== Segment start ==

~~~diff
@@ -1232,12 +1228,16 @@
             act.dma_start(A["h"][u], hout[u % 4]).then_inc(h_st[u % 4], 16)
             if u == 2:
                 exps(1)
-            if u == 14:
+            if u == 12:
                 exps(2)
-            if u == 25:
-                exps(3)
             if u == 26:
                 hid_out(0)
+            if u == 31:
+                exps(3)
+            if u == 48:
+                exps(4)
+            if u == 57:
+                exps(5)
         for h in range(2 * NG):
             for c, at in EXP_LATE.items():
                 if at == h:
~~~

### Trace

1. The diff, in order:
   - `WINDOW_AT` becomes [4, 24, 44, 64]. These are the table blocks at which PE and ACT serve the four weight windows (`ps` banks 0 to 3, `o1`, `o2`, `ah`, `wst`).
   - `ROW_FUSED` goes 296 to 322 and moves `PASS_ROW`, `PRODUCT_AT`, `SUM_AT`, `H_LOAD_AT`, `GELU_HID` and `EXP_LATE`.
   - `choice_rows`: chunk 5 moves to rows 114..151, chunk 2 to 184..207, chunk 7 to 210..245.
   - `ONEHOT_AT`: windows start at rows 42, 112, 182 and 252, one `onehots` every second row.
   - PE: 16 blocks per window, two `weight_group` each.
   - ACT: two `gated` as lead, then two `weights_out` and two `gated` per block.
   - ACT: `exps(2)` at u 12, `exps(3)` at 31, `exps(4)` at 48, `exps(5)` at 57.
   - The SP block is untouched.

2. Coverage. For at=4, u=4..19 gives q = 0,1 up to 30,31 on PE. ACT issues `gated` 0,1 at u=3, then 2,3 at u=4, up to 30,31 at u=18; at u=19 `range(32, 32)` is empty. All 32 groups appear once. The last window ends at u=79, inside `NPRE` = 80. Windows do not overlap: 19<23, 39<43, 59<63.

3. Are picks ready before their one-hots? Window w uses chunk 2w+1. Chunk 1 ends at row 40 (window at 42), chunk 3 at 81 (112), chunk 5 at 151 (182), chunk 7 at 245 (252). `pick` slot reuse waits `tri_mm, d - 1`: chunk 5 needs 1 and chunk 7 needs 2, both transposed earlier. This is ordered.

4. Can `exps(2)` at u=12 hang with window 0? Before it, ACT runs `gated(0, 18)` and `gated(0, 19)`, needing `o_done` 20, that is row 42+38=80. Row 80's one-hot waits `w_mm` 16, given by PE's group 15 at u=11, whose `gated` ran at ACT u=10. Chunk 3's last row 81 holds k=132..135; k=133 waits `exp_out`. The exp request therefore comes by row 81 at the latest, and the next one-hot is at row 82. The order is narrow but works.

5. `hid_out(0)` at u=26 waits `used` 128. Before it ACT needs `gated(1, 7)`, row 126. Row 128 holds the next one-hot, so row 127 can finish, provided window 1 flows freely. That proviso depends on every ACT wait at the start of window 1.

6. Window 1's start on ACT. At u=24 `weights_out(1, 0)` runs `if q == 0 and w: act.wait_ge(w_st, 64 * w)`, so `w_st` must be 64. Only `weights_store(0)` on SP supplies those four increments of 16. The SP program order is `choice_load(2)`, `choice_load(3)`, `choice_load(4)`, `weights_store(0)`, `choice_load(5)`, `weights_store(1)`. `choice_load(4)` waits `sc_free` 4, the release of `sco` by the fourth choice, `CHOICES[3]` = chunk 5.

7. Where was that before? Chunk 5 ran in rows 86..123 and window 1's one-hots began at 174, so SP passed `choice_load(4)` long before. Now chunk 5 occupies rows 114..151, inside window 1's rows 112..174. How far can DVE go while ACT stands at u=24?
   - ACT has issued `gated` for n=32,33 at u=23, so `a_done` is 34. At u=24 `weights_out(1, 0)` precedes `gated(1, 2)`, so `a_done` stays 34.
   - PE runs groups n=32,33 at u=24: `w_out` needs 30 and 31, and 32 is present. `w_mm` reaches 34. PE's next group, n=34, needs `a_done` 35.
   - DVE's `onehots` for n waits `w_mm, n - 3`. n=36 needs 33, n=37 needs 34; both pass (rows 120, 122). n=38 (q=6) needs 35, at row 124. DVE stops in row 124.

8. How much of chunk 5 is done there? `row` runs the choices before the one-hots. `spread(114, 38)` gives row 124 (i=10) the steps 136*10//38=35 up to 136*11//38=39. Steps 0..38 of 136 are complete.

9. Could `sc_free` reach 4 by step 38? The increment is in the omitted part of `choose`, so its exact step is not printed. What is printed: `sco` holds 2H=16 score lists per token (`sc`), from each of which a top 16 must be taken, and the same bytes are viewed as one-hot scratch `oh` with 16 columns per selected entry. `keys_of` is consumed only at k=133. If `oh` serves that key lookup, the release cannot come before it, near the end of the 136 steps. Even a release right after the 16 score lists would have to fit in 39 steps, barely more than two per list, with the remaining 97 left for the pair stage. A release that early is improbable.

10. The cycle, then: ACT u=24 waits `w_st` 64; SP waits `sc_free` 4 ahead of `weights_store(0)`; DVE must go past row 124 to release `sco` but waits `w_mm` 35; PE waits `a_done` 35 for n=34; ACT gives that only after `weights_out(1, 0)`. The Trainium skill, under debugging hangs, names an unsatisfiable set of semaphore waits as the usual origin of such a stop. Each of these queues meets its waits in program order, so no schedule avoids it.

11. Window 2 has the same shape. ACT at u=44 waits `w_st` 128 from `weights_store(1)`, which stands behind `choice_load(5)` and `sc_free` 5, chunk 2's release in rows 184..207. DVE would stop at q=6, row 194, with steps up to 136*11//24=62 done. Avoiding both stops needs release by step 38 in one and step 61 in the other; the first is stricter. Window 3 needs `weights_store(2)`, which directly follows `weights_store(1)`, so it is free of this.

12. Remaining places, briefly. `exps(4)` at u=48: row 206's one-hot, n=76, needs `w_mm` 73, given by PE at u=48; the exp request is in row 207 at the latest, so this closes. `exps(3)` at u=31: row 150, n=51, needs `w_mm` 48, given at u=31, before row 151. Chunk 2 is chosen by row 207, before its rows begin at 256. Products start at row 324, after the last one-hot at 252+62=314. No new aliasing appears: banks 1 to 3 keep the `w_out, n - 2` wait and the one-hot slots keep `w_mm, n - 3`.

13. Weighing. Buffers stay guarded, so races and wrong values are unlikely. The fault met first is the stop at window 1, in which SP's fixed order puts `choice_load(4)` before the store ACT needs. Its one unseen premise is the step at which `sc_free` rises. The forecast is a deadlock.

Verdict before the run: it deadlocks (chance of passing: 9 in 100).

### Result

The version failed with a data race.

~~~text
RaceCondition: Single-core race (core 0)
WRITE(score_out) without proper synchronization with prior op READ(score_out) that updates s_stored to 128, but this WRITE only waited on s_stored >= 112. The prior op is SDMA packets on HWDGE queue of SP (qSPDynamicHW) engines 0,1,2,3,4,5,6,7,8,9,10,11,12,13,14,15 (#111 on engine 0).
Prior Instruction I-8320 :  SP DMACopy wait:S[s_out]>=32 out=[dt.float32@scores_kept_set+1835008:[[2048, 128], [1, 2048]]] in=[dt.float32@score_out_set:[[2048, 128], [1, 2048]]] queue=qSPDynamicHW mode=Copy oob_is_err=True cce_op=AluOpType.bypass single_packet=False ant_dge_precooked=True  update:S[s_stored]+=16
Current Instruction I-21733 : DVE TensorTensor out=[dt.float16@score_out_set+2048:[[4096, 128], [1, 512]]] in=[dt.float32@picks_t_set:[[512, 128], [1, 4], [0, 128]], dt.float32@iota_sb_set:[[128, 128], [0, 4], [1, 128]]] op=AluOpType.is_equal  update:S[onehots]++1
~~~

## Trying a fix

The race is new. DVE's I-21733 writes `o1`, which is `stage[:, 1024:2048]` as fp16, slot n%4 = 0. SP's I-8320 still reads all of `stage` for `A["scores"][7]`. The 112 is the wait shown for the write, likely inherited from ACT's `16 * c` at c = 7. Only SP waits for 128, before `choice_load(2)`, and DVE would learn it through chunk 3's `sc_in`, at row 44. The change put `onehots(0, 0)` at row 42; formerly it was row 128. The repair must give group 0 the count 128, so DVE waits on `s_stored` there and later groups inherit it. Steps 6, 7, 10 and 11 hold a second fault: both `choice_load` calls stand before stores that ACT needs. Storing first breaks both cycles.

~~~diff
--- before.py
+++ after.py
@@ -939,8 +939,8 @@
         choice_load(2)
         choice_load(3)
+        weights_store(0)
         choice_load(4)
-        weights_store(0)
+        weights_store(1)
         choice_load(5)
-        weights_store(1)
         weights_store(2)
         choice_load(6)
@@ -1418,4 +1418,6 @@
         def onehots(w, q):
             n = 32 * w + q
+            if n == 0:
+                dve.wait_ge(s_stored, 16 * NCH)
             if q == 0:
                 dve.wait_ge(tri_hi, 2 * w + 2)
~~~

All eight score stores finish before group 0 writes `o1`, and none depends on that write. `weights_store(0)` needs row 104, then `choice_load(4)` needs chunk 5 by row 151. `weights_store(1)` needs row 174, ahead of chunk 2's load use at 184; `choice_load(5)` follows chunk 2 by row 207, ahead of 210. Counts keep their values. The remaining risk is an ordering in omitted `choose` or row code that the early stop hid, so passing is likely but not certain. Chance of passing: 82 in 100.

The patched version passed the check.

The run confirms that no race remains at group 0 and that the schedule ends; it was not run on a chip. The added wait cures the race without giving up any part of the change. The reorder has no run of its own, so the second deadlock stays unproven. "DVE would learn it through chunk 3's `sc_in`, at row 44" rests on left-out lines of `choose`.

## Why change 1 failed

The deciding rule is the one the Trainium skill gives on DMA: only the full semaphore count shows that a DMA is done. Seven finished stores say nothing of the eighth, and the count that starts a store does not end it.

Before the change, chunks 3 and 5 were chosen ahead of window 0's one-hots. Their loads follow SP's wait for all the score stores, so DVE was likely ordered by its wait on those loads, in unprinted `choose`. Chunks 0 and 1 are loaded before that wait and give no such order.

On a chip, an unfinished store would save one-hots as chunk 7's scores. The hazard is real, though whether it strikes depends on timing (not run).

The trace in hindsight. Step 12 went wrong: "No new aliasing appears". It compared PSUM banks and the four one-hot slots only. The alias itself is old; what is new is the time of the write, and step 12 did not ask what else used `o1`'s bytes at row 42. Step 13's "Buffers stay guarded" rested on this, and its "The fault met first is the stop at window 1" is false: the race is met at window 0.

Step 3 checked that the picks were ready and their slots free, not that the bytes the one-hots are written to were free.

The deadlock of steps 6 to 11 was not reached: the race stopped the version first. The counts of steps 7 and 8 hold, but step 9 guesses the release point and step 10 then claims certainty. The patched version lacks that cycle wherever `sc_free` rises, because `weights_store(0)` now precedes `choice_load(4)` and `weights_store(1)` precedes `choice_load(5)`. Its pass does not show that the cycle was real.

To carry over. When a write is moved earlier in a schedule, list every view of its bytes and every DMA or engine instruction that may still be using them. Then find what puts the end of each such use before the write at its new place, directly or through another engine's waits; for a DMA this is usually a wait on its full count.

== Segment end ==

## Task prompt
One stretch of the lines above is wanted, from the line that contains "goes 296 to" through the line that contains "- PE: 16 blocks". Output it exactly.

## Expected output
   - `ROW_FUSED` goes 296 to 322 and moves `PASS_ROW`, `PRODUCT_AT`, `SUM_AT`, `H_LOAD_AT`, `GELU_HID` and `EXP_LATE`.
   - `choice_rows`: chunk 5 moves to rows 114..151, chunk 2 to 184..207, chunk 7 to 210..245.
   - `ONEHOT_AT`: windows start at rows 42, 112, 182 and 252, one `onehots` every second row.
   - PE: 16 blocks per window, two `weight_group` each.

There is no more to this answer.